* [Activity] Every line from the one containing "Verdict before the" to the one containing "Tile srow_914 (needed" in the records below, both included, must be set down exactly, and no other line.

[Stored data entries]
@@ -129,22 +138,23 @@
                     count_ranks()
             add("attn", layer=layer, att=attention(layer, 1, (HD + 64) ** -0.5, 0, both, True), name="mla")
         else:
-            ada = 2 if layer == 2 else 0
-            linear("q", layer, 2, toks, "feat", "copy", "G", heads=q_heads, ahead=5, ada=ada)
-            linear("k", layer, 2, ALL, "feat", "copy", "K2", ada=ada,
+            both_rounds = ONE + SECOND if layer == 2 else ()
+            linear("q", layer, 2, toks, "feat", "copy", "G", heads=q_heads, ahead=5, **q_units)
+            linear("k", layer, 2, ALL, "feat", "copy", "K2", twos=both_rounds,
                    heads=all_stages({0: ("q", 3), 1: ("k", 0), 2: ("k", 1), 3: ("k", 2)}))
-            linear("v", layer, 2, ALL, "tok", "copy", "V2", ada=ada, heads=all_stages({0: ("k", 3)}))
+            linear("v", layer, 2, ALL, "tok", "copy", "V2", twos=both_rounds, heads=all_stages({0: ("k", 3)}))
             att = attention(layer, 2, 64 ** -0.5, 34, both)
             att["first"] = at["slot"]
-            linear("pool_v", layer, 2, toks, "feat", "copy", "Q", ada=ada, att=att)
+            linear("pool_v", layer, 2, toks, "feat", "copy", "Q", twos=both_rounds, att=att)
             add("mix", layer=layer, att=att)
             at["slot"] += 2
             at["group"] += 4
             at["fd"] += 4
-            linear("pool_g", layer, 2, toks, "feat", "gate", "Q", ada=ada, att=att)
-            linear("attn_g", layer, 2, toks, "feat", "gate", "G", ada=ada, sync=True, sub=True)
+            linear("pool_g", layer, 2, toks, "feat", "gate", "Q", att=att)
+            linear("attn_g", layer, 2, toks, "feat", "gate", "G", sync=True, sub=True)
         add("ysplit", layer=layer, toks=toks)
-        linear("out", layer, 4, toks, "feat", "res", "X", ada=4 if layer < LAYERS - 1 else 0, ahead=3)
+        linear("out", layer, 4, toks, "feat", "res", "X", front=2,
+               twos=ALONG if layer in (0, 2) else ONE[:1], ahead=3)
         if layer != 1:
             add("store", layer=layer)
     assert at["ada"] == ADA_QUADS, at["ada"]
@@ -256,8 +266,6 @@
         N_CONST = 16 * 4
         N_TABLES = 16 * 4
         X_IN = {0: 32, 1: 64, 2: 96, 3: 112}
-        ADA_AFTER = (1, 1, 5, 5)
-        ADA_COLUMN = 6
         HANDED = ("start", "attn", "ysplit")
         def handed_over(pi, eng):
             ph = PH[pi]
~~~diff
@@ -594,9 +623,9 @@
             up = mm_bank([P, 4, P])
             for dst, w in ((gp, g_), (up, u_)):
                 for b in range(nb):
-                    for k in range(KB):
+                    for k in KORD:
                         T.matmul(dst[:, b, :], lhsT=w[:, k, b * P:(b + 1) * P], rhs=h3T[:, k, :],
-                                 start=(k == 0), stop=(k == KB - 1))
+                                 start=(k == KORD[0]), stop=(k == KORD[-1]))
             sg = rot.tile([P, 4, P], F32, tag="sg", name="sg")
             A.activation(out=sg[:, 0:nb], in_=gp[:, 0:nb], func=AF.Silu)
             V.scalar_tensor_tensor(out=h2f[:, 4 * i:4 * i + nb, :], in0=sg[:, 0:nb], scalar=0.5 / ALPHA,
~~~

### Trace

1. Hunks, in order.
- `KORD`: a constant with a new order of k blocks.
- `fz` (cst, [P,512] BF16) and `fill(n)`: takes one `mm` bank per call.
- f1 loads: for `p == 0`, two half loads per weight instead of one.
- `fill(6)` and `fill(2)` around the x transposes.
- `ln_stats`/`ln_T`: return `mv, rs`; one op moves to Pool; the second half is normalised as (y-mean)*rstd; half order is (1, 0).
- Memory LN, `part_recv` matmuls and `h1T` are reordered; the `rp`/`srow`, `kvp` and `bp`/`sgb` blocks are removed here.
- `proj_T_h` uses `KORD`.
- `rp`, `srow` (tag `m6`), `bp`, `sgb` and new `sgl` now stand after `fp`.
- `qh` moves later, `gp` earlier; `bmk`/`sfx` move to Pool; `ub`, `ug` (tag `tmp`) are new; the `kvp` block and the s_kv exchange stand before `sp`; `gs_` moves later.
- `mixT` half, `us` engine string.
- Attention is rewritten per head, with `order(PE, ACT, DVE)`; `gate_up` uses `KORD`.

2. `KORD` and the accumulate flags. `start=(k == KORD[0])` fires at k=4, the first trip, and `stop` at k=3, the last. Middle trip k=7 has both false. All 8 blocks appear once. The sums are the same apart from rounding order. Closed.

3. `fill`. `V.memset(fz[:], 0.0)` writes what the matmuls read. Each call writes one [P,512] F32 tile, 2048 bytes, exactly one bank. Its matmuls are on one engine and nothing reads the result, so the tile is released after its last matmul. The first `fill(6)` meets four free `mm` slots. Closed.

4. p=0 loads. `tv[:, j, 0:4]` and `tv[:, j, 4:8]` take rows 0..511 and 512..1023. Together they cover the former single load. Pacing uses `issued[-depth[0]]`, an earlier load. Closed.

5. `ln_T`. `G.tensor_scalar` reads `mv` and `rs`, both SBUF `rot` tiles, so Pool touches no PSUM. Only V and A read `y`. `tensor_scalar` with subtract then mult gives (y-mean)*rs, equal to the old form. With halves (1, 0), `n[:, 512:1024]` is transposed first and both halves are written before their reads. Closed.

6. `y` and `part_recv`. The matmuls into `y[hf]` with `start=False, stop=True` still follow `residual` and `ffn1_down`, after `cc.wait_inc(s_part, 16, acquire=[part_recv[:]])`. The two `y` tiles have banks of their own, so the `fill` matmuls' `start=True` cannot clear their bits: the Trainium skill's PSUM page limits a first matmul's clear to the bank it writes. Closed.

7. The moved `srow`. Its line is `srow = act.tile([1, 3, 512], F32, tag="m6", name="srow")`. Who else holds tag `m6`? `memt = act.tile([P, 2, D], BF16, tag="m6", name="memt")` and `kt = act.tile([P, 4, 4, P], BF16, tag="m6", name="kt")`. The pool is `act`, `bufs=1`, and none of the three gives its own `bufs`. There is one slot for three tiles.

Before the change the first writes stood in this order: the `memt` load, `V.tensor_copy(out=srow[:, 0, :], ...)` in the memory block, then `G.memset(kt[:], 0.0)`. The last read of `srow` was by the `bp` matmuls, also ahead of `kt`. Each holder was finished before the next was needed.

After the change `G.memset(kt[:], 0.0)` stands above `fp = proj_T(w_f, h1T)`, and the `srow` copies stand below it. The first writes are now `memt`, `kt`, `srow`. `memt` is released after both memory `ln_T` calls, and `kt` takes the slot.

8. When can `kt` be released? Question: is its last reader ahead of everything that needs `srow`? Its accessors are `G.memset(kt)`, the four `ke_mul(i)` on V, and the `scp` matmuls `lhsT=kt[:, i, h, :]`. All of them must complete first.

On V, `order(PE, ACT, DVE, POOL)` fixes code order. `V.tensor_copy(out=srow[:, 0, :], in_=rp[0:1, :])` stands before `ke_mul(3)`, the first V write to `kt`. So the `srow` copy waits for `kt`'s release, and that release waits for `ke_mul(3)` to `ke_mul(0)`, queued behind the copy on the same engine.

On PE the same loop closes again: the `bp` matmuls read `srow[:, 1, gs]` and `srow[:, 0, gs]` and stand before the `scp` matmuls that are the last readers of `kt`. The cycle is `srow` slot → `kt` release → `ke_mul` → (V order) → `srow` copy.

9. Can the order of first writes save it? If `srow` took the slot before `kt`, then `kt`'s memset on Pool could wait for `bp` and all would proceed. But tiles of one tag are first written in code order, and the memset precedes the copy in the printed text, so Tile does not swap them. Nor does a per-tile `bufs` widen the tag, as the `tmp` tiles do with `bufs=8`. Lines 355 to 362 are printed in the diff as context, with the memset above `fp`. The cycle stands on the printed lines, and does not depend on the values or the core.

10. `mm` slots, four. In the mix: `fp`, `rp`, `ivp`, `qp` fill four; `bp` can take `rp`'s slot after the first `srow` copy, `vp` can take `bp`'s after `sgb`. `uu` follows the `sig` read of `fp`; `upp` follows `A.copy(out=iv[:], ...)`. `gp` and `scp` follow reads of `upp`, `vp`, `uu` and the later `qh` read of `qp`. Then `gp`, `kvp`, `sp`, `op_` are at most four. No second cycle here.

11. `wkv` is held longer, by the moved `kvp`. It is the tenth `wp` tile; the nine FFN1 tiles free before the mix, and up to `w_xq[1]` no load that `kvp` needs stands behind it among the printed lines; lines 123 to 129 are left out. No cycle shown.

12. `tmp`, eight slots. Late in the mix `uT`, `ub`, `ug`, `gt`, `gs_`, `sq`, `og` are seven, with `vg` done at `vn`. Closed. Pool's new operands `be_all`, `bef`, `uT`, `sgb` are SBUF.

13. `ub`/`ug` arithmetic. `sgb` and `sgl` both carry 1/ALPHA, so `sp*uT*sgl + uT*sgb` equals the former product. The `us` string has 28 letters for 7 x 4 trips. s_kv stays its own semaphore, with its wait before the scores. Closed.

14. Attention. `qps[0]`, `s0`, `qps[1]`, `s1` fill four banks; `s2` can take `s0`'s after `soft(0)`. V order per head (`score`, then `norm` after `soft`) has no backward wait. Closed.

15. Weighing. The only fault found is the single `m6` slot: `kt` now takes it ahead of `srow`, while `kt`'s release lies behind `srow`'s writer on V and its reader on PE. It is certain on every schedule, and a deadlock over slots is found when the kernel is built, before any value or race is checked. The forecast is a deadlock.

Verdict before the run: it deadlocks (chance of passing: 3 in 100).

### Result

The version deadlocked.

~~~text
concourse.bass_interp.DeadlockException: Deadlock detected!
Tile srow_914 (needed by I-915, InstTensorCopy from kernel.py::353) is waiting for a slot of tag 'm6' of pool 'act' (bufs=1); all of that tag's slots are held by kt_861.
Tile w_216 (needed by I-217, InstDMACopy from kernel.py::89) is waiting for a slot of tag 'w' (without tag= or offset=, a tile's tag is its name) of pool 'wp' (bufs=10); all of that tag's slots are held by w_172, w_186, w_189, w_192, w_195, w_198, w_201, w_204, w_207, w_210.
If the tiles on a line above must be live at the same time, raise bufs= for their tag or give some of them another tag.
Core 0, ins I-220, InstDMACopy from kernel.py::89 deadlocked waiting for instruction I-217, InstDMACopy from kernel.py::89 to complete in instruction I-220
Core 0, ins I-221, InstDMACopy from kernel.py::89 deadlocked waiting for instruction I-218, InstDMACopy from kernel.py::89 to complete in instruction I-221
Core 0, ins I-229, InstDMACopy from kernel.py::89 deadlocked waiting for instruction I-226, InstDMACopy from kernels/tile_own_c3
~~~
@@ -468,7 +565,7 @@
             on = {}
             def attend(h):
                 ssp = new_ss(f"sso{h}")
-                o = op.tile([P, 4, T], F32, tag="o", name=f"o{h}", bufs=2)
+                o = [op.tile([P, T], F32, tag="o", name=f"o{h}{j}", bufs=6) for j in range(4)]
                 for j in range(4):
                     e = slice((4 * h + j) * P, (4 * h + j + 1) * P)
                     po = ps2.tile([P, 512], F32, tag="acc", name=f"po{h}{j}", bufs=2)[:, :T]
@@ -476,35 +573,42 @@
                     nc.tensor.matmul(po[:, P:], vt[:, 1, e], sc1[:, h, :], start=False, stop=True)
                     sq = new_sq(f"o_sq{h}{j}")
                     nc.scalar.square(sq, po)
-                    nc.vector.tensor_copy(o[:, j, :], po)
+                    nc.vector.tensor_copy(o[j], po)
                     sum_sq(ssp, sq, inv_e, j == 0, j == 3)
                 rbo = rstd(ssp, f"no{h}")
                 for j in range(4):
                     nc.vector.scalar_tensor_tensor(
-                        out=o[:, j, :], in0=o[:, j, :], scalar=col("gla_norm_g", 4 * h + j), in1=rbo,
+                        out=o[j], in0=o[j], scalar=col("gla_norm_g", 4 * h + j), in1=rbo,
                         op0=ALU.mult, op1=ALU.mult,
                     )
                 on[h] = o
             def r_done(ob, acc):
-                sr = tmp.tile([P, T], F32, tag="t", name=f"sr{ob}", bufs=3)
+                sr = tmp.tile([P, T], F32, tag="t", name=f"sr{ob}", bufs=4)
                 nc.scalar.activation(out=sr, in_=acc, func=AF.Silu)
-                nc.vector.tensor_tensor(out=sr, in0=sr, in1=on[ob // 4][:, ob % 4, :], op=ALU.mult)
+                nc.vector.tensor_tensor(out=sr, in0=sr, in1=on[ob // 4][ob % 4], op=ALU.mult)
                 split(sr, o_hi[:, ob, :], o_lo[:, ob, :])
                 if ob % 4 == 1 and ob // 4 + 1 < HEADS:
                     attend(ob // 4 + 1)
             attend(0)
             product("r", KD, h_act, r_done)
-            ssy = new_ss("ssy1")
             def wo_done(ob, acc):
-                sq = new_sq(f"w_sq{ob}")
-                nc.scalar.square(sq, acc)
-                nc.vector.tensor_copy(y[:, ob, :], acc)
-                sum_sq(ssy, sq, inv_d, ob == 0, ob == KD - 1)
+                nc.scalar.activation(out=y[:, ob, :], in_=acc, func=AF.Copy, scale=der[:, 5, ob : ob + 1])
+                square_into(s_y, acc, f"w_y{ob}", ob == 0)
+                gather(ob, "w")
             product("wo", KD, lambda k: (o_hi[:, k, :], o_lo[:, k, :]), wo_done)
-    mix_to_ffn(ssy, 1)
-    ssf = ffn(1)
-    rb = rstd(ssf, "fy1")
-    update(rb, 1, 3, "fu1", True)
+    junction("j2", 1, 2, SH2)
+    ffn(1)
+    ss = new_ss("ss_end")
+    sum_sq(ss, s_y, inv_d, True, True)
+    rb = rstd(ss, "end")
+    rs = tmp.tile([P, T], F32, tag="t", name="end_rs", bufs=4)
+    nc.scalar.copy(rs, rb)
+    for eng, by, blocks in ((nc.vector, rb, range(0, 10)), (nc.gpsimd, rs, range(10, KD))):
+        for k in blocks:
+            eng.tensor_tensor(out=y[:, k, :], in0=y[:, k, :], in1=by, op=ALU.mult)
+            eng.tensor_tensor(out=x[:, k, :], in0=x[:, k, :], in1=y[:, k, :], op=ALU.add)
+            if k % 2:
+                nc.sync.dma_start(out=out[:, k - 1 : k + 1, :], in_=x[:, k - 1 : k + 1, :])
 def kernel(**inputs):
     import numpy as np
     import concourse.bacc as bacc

* [Solution below]
Verdict before the run: it deadlocks (chance of passing: 3 in 100).

### Result

The version deadlocked.

~~~text
concourse.bass_interp.DeadlockException: Deadlock detected!
Tile srow_914 (needed by I-915, InstTensorCopy from kernel.py::353) is waiting for a slot of tag 'm6' of pool 'act' (bufs=1); all of that tag's slots are held by kt_861.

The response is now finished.